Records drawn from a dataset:
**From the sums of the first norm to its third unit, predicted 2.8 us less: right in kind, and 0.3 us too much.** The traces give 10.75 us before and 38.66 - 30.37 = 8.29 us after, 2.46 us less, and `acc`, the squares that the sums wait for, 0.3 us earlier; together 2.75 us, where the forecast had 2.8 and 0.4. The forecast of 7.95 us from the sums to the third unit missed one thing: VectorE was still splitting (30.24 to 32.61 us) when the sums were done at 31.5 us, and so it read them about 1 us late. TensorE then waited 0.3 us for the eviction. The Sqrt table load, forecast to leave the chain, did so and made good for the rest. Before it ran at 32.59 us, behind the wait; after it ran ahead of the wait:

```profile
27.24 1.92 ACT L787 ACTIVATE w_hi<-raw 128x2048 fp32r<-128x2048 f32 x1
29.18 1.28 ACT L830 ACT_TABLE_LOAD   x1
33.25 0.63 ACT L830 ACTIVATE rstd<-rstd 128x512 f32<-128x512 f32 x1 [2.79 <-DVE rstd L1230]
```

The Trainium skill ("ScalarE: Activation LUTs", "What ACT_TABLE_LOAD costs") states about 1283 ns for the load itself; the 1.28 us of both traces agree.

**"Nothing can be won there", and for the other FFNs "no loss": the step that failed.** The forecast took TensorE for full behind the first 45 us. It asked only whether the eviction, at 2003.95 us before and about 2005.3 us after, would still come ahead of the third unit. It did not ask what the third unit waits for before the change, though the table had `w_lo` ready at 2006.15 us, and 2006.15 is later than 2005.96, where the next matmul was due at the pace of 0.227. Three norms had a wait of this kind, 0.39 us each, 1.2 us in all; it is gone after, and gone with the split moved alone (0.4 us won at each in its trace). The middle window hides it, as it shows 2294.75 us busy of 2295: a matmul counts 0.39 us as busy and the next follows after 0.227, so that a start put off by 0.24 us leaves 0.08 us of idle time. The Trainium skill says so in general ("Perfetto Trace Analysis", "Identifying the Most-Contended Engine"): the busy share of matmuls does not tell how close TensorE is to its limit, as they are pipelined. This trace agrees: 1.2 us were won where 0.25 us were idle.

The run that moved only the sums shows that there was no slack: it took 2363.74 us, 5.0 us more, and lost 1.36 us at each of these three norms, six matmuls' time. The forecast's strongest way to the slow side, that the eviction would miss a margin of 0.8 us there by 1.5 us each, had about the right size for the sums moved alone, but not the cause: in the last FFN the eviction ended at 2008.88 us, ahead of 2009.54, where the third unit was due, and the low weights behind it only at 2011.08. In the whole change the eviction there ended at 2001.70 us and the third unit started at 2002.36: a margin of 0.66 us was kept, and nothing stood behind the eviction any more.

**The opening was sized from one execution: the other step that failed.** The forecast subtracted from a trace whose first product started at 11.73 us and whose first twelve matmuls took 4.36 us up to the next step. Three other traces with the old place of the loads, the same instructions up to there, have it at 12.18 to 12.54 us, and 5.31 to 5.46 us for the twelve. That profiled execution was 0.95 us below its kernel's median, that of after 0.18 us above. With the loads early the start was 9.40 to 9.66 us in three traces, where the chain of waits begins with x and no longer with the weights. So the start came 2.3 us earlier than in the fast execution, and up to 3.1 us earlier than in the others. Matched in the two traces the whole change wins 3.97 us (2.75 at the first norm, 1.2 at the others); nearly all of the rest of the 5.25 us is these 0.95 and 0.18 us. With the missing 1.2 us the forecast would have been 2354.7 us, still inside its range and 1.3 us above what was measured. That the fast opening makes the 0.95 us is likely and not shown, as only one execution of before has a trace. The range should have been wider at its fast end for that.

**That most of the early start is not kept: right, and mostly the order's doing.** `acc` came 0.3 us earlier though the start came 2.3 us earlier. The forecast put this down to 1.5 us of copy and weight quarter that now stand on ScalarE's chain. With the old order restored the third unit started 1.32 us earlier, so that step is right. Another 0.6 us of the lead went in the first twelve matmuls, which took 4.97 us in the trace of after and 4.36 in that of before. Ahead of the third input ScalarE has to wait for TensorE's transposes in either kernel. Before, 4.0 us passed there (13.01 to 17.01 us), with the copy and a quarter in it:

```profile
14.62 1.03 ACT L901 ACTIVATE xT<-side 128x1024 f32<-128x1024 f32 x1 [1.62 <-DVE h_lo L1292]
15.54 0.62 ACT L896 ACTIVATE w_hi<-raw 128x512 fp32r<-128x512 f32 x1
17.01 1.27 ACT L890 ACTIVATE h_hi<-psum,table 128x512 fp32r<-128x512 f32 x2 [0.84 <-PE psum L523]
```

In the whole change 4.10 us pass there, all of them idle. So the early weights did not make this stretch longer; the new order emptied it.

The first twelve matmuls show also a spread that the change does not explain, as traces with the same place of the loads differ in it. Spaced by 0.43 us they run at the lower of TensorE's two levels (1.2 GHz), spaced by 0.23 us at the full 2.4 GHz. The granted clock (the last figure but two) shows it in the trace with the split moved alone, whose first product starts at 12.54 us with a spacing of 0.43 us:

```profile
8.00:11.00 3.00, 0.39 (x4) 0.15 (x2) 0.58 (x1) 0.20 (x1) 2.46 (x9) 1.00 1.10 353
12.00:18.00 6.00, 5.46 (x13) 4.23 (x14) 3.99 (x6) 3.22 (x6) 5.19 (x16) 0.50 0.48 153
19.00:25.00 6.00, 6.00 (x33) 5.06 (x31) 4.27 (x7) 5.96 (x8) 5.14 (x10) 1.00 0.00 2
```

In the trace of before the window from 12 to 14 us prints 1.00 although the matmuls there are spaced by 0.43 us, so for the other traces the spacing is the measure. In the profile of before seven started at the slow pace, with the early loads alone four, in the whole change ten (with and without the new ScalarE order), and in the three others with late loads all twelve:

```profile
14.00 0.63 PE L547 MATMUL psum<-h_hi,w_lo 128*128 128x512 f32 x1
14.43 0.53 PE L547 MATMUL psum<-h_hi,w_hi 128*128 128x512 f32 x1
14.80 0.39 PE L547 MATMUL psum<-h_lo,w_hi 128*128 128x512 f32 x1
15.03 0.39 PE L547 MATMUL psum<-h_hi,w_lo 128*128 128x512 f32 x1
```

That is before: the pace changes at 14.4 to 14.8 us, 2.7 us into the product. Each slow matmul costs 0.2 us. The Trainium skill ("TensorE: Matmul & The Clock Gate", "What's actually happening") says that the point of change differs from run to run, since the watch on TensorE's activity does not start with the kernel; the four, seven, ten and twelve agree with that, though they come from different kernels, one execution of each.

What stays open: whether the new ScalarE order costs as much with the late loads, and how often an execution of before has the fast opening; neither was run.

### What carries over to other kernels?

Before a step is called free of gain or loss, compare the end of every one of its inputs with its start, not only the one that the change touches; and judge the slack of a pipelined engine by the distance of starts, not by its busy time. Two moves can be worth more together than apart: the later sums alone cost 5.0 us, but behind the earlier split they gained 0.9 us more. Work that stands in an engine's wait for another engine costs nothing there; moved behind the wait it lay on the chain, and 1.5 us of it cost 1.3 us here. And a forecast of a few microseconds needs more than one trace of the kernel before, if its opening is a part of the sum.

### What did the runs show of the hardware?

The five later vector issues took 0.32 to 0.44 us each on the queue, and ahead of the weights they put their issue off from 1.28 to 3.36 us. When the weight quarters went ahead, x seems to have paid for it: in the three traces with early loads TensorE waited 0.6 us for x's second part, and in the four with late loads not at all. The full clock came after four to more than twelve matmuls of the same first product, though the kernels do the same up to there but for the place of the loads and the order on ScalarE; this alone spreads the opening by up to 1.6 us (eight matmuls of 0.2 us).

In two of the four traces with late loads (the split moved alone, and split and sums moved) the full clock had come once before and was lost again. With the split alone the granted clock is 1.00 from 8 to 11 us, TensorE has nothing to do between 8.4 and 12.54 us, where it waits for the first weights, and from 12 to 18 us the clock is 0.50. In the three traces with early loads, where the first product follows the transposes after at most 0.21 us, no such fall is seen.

Directions for this task: Wherever "seven" appears in a line of the entries, copy that line.

Written solution:
In the trace of before the window from 12 to 14 us prints 1.00 although the matmuls there are spaced by 0.43 us, so for the other traces the spacing is the measure. In the profile of before seven started at the slow pace, with the early loads alone four, in the whole change ten (with and without the new ScalarE order), and in the three others with late loads all twelve:
That is before: the pace changes at 14.4 to 14.8 us, 2.7 us into the product. Each slow matmul costs 0.2 us. The Trainium skill ("TensorE: Matmul & The Clock Gate", "What's actually happening") says that the point of change differs from run to run, since the watch on TensorE's activity does not start with the kernel; the four, seven, ten and twelve agree with that, though they come from different kernels, one execution of each.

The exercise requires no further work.